* _WHAT IS NEEDED_
From the data below, retype exactly the lines starting with the one that contains "yield tt(V, nu, nu, pn[0], ALU.add)" and ending with the one that contains "yield tt(V, r, r, flr[:, 0, g:g", both included.

* _EXERCISE INPUT_
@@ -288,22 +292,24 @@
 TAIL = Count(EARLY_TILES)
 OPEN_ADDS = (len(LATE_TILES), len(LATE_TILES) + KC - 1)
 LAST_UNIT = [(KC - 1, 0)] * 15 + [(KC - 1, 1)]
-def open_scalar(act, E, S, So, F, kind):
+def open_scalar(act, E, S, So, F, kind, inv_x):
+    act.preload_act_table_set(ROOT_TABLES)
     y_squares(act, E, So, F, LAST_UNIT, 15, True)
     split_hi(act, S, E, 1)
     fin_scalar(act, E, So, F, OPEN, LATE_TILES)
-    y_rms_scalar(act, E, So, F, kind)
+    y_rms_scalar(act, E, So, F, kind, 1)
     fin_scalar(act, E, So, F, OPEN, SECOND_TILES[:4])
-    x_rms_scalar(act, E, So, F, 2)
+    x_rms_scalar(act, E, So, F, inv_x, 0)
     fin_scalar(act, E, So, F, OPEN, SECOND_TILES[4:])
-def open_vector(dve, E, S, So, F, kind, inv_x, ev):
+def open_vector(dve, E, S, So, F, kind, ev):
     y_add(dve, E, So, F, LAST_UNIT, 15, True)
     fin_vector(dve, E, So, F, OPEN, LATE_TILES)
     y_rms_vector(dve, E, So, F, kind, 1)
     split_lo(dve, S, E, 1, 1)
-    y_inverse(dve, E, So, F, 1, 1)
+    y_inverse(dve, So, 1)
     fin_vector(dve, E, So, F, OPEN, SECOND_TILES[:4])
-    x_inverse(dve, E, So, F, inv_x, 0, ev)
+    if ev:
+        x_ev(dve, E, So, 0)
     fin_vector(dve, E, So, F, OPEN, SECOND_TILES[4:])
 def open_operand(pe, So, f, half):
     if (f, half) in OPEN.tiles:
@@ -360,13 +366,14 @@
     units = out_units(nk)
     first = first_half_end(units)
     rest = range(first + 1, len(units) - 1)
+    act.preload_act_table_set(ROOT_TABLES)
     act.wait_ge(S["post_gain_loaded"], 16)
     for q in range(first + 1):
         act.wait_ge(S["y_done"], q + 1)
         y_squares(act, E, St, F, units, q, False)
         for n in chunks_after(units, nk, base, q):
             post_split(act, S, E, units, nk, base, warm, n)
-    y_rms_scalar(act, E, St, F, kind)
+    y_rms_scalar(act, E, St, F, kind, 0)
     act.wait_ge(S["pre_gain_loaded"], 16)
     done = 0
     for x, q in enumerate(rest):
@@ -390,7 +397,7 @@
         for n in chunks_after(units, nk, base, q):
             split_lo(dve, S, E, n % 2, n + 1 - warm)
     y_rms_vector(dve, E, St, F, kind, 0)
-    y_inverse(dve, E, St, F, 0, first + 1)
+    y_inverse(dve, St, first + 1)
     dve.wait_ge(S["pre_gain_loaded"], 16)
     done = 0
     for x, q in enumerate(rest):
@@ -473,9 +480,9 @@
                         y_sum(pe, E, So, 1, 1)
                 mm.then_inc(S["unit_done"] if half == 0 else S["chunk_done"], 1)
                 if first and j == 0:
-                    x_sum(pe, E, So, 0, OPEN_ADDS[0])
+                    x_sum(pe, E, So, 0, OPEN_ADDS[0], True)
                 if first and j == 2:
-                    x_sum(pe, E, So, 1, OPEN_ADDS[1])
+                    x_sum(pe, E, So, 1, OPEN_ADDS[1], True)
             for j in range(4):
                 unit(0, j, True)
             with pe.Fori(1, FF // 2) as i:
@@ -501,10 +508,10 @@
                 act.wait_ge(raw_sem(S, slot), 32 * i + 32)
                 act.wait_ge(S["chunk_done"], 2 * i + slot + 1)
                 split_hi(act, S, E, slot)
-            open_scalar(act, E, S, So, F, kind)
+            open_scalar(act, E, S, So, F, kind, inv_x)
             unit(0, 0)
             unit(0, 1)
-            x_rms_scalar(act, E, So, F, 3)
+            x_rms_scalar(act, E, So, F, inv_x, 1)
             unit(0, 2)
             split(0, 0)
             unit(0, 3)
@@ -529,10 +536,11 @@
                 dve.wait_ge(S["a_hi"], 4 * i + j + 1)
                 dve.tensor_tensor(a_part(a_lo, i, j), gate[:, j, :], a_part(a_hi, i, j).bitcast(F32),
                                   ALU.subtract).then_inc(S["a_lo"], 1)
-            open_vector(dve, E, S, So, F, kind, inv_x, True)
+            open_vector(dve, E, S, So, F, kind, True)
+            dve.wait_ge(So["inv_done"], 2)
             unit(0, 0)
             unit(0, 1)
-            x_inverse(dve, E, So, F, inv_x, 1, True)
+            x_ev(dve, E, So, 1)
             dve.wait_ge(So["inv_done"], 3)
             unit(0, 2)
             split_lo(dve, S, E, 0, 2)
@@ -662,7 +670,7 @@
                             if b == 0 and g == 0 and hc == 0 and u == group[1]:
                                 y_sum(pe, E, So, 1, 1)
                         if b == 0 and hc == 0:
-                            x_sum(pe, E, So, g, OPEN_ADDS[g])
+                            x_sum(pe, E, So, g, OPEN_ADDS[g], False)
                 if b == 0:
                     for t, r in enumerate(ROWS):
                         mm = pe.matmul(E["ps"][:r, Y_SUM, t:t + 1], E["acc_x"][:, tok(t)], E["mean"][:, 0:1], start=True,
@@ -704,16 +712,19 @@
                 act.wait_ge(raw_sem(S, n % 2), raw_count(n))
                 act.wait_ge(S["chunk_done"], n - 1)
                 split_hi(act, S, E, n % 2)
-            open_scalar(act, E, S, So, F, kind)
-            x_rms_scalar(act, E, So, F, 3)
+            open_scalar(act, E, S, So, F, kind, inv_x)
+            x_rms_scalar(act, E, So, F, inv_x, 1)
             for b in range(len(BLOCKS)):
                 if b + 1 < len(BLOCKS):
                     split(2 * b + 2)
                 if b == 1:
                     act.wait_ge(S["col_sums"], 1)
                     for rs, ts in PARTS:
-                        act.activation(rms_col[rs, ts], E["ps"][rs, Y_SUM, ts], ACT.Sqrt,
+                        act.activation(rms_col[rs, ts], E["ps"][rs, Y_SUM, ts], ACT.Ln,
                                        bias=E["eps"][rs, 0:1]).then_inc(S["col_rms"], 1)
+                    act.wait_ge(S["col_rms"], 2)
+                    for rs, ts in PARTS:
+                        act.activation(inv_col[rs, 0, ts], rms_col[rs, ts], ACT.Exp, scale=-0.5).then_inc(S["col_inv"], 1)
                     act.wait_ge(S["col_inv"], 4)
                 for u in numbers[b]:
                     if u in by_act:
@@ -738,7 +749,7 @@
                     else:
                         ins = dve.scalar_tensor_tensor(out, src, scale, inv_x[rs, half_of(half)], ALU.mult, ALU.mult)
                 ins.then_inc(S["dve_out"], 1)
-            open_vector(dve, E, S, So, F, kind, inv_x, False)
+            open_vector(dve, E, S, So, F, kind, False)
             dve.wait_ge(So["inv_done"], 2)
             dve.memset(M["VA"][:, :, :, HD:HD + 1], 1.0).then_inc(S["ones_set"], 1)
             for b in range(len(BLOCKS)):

* * *

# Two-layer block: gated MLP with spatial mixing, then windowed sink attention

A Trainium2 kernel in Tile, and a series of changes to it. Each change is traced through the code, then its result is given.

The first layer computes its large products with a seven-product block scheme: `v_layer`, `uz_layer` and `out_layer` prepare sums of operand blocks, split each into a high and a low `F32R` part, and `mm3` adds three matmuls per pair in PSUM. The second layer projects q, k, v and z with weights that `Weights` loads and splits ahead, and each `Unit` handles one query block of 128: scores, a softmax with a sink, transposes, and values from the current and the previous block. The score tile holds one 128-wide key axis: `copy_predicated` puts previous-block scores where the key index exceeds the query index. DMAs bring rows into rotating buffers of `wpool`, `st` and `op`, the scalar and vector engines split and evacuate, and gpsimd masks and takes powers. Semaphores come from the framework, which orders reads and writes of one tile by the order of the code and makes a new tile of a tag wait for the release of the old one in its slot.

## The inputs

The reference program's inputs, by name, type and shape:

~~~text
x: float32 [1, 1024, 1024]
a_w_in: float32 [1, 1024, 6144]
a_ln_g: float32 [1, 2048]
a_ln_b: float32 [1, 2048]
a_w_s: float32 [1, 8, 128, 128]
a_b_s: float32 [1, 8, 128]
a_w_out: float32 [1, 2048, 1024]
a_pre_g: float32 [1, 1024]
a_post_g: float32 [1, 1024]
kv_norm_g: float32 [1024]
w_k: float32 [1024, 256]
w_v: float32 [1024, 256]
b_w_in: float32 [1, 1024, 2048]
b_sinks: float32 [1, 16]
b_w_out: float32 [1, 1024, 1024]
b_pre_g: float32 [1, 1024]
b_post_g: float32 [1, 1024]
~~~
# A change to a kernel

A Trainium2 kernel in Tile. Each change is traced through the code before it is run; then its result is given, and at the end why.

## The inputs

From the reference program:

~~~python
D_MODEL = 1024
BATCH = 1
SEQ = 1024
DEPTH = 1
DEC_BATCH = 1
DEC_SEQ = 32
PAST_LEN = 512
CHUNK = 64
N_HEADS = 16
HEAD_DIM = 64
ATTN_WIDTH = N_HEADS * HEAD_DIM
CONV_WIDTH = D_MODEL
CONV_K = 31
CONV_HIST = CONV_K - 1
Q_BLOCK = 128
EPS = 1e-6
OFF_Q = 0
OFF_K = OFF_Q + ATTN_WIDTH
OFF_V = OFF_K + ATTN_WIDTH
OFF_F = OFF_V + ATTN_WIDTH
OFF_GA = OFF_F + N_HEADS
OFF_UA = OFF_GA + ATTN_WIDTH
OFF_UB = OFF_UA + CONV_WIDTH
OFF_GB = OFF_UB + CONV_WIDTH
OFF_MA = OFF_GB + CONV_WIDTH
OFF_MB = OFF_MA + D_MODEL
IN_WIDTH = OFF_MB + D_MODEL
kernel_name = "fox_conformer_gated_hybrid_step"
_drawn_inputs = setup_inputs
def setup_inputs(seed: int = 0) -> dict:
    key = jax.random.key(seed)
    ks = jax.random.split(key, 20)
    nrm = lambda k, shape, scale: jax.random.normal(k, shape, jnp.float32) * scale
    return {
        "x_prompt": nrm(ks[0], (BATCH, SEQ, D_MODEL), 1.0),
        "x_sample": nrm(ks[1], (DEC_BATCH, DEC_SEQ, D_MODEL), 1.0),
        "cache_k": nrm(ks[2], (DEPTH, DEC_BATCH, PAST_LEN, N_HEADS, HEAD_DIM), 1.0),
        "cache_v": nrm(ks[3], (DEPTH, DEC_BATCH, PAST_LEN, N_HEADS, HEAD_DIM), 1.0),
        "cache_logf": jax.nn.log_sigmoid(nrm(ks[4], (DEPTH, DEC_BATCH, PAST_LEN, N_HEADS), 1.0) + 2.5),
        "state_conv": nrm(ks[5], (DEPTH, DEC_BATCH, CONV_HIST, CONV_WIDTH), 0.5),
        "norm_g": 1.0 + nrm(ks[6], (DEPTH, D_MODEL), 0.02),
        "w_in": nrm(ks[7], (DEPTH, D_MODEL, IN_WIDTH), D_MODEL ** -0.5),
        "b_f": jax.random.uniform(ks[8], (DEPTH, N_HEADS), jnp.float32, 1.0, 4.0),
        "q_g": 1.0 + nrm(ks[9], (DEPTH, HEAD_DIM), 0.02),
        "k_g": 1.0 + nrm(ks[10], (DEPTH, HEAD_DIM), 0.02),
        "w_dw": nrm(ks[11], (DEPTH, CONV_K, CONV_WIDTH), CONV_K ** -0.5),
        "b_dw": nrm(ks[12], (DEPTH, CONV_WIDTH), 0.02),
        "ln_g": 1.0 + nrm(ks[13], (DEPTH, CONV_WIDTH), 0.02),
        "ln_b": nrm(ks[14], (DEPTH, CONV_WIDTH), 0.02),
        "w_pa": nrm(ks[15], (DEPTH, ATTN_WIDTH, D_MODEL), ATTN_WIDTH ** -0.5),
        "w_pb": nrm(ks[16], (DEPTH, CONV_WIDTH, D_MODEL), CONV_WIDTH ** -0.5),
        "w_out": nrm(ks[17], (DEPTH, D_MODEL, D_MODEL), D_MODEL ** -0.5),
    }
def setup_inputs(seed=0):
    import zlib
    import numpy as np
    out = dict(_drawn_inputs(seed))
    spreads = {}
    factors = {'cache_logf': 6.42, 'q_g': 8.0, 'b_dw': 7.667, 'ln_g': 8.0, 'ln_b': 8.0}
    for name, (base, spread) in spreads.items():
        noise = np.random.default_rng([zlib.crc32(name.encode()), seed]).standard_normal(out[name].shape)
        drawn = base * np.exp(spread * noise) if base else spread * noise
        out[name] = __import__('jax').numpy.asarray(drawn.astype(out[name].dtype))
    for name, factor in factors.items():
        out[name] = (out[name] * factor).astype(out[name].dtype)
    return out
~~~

...

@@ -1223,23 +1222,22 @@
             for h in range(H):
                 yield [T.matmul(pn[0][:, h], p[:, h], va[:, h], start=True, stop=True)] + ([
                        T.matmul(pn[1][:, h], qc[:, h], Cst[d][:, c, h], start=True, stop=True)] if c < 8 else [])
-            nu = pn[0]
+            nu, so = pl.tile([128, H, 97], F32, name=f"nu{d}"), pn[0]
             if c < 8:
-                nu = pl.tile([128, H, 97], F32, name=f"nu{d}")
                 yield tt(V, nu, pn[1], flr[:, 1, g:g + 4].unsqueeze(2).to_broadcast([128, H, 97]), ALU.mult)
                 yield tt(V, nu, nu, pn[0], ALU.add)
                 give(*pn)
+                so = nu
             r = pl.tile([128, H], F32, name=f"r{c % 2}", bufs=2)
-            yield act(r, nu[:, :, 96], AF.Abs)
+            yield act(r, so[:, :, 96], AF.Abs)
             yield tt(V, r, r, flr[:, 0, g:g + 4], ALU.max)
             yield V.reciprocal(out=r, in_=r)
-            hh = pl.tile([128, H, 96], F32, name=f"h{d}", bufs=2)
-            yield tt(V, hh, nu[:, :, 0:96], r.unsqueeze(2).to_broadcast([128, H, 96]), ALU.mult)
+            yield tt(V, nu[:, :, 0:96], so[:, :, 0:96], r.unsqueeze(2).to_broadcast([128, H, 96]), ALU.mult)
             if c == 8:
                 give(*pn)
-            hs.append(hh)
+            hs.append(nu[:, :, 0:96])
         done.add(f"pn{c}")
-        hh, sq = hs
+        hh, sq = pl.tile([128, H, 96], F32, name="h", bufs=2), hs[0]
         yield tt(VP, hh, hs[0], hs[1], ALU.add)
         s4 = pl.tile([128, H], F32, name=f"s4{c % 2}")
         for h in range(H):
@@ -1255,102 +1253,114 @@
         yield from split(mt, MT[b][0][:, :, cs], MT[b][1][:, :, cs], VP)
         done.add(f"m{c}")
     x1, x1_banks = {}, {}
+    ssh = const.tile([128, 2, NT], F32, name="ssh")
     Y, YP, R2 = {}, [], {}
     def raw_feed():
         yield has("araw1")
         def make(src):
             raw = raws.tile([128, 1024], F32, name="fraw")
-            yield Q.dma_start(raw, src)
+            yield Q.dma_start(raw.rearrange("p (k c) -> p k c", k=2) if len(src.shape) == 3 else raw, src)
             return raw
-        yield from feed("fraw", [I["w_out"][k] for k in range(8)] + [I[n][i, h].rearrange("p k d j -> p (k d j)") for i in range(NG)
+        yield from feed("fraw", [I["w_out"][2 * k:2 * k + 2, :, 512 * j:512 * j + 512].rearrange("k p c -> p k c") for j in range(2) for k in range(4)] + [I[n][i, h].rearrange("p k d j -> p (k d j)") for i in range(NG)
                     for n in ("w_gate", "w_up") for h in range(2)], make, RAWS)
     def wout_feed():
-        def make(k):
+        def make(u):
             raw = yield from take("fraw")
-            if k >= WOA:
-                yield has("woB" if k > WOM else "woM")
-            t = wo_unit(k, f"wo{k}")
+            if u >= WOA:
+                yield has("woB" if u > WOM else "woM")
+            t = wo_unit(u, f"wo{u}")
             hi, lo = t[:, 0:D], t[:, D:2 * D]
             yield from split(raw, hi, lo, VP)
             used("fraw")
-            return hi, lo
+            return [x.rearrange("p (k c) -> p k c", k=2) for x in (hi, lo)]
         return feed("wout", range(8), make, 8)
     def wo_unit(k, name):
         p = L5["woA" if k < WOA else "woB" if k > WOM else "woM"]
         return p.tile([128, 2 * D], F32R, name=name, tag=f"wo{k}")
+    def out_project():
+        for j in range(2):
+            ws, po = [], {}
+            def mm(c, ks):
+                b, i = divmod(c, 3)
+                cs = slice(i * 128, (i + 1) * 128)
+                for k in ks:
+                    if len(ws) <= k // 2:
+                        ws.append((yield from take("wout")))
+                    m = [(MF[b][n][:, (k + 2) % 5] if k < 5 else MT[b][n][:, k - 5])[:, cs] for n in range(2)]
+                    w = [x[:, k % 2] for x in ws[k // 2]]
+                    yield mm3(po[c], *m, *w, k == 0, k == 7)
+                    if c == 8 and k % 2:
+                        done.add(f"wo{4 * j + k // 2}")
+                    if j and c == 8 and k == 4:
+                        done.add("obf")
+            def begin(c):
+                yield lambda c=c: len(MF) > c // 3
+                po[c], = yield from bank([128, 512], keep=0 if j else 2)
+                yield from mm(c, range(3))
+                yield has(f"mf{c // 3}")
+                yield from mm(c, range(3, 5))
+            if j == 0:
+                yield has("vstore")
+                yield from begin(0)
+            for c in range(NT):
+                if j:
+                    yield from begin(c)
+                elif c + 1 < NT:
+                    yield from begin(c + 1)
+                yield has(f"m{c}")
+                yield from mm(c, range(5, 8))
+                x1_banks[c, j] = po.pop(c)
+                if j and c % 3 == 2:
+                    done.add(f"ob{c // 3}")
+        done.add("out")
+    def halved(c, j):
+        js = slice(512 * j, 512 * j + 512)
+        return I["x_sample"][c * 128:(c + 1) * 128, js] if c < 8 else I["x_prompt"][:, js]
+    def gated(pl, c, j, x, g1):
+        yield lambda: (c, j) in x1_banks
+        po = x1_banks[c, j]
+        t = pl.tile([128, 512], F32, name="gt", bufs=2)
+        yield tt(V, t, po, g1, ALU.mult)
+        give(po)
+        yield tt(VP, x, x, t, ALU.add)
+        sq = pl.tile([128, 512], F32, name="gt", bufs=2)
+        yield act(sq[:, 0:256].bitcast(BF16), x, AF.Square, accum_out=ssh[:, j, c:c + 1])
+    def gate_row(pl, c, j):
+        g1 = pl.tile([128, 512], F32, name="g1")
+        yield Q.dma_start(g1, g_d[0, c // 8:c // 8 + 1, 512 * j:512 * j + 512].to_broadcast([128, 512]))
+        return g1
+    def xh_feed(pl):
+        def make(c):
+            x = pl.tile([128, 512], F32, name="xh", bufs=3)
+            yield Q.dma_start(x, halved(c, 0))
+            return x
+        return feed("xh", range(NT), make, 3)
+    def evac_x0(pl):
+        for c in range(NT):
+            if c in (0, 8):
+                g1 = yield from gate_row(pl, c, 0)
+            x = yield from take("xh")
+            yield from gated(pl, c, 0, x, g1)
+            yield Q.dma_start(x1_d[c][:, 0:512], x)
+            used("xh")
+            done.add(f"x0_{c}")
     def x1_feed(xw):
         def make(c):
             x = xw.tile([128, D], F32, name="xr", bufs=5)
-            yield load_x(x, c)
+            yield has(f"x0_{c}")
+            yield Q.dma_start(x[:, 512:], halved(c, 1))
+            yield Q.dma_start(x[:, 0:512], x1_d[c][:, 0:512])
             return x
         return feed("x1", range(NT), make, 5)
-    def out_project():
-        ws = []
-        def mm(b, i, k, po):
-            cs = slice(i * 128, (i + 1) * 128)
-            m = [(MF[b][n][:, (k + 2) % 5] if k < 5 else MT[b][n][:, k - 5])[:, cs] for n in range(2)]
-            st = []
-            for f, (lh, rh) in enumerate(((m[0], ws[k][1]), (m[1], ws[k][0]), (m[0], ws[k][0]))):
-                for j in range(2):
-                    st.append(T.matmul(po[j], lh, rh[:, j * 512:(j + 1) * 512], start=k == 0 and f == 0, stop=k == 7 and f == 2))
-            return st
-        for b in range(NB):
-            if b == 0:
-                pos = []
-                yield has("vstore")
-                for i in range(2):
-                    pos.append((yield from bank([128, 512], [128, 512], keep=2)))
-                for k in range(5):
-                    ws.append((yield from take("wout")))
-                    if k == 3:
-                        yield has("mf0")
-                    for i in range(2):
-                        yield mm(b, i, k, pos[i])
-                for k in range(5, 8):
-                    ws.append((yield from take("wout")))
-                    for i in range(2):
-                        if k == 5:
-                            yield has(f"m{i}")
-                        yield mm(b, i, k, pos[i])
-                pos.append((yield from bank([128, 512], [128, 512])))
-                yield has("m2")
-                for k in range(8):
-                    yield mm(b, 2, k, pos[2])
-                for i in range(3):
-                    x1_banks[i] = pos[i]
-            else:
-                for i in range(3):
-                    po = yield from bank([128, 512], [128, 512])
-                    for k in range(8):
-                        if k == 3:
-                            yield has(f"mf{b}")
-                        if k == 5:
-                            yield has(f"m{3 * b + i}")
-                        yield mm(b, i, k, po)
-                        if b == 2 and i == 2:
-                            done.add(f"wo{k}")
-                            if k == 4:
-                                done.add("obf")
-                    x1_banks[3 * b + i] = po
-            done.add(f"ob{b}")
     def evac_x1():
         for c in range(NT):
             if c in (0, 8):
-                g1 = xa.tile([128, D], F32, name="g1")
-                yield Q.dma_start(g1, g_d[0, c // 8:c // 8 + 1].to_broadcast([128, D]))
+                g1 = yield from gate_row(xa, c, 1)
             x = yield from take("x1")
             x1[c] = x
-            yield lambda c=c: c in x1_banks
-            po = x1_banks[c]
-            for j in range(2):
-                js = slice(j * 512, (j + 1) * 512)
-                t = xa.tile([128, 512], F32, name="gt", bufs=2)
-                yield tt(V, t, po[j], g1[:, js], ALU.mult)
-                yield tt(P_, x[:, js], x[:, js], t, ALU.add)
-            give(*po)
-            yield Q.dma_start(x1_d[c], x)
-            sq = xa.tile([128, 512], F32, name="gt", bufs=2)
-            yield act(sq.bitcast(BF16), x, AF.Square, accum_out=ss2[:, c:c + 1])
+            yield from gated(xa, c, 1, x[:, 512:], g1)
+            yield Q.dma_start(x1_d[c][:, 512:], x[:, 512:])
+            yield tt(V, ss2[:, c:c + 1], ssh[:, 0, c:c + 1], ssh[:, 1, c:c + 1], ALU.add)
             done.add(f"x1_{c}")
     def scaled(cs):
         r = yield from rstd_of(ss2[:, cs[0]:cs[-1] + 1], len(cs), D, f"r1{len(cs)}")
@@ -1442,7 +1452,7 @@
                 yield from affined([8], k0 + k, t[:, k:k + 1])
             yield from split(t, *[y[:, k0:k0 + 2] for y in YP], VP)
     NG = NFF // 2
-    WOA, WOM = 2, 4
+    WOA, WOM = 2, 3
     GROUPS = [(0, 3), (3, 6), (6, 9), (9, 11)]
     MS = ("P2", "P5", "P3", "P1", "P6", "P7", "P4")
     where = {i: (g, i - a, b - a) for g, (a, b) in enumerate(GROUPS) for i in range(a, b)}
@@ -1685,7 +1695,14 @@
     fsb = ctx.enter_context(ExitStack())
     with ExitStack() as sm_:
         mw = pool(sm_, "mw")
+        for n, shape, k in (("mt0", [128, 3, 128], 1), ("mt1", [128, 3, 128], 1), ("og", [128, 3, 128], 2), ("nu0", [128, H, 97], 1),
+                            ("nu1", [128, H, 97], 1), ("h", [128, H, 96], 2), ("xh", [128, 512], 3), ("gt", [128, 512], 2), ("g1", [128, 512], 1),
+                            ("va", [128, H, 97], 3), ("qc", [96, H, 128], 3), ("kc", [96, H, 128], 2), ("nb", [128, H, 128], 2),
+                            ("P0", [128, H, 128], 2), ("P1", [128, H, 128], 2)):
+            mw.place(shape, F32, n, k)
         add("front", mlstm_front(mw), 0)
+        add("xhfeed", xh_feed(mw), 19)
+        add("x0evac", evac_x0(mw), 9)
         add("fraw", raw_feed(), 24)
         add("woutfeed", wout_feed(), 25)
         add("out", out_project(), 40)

* _YOUR RESPONSE_
                 yield tt(V, nu, nu, pn[0], ALU.add)
                 give(*pn)
+                so = nu
             r = pl.tile([128, H], F32, name=f"r{c % 2}", bufs=2)
-            yield act(r, nu[:, :, 96], AF.Abs)
+            yield act(r, so[:, :, 96], AF.Abs)
             yield tt(V, r, r, flr[:, 0, g:g + 4], ALU.max)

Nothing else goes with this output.